[Excerpts from a dataset]
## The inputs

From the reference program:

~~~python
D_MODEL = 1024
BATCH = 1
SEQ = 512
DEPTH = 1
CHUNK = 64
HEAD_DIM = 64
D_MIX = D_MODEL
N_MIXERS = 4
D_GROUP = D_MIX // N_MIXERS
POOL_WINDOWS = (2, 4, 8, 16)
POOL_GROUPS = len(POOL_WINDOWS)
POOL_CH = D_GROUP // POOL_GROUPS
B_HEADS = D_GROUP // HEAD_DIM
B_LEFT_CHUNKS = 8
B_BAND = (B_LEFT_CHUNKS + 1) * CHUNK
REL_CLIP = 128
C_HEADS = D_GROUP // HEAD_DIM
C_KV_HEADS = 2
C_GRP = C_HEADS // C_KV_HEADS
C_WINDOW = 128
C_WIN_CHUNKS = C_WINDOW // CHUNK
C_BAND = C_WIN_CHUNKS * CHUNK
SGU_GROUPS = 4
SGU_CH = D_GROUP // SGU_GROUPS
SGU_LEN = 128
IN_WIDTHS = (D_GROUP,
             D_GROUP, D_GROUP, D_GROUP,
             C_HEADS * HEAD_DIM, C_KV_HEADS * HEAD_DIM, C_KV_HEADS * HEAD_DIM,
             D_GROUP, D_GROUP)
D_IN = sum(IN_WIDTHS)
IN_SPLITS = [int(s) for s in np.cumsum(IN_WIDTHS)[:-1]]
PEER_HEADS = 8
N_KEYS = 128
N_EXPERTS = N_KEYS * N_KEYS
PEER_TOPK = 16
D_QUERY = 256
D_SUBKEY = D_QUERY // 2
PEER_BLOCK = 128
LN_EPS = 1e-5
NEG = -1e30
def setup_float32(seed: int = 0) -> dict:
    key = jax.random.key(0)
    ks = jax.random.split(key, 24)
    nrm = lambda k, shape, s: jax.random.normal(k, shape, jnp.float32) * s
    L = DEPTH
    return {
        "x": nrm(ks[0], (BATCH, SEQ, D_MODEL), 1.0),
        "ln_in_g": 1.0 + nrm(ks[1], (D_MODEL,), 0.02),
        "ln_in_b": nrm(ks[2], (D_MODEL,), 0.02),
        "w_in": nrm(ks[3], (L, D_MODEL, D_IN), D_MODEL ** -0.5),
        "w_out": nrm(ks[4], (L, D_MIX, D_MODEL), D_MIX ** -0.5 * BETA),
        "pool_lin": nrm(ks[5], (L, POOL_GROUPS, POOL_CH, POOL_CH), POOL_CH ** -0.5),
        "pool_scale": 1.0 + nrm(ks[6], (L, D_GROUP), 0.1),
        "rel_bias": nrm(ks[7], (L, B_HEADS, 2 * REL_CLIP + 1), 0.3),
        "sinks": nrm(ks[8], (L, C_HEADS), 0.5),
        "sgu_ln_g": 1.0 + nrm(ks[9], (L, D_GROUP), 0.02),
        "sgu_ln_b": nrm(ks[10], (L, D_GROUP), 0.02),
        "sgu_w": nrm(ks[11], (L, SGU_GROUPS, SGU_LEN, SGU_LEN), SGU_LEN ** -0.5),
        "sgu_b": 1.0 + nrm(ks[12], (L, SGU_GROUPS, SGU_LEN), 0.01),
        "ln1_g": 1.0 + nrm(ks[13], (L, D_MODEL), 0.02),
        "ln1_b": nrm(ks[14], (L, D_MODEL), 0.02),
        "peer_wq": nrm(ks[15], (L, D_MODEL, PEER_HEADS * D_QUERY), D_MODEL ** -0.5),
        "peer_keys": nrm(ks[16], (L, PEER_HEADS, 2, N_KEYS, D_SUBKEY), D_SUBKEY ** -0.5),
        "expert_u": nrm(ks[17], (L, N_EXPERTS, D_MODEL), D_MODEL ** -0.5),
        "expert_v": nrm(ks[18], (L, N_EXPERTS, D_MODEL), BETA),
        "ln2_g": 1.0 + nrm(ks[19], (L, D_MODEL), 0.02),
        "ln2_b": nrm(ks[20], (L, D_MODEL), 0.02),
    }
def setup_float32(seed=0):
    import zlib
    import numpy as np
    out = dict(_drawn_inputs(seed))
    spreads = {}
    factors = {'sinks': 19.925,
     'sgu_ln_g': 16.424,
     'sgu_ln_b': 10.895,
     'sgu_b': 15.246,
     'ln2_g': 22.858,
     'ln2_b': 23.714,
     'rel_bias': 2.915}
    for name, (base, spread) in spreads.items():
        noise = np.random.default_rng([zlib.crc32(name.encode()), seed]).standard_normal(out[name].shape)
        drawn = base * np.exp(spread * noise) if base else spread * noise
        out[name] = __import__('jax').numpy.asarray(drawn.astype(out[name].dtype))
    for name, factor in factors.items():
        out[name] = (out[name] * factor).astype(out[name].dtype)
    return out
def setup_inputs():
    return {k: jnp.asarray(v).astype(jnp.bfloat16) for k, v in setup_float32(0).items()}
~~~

--

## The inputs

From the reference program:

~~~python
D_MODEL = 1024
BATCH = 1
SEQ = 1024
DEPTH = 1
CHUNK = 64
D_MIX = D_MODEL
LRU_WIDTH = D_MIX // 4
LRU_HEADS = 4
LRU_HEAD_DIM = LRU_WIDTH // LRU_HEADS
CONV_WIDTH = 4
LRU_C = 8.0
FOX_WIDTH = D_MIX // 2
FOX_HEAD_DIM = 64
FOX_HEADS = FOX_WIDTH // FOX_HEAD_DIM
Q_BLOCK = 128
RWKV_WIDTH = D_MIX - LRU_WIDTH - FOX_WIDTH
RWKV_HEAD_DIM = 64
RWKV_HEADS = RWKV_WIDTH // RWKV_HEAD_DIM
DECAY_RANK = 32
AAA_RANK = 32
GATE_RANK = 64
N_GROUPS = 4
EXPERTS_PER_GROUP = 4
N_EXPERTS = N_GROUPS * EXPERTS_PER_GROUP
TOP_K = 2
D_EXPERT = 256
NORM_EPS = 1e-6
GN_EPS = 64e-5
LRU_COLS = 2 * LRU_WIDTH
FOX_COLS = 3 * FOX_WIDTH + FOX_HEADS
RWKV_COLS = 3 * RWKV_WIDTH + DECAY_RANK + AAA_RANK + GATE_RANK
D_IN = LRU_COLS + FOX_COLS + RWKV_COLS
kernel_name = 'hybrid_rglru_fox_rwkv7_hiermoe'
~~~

> **HOW TO COMPLETE THIS TASK**
Give the number of lines in the entries that contain the word "return", with no other text.

> **TASK OUTPUT**
3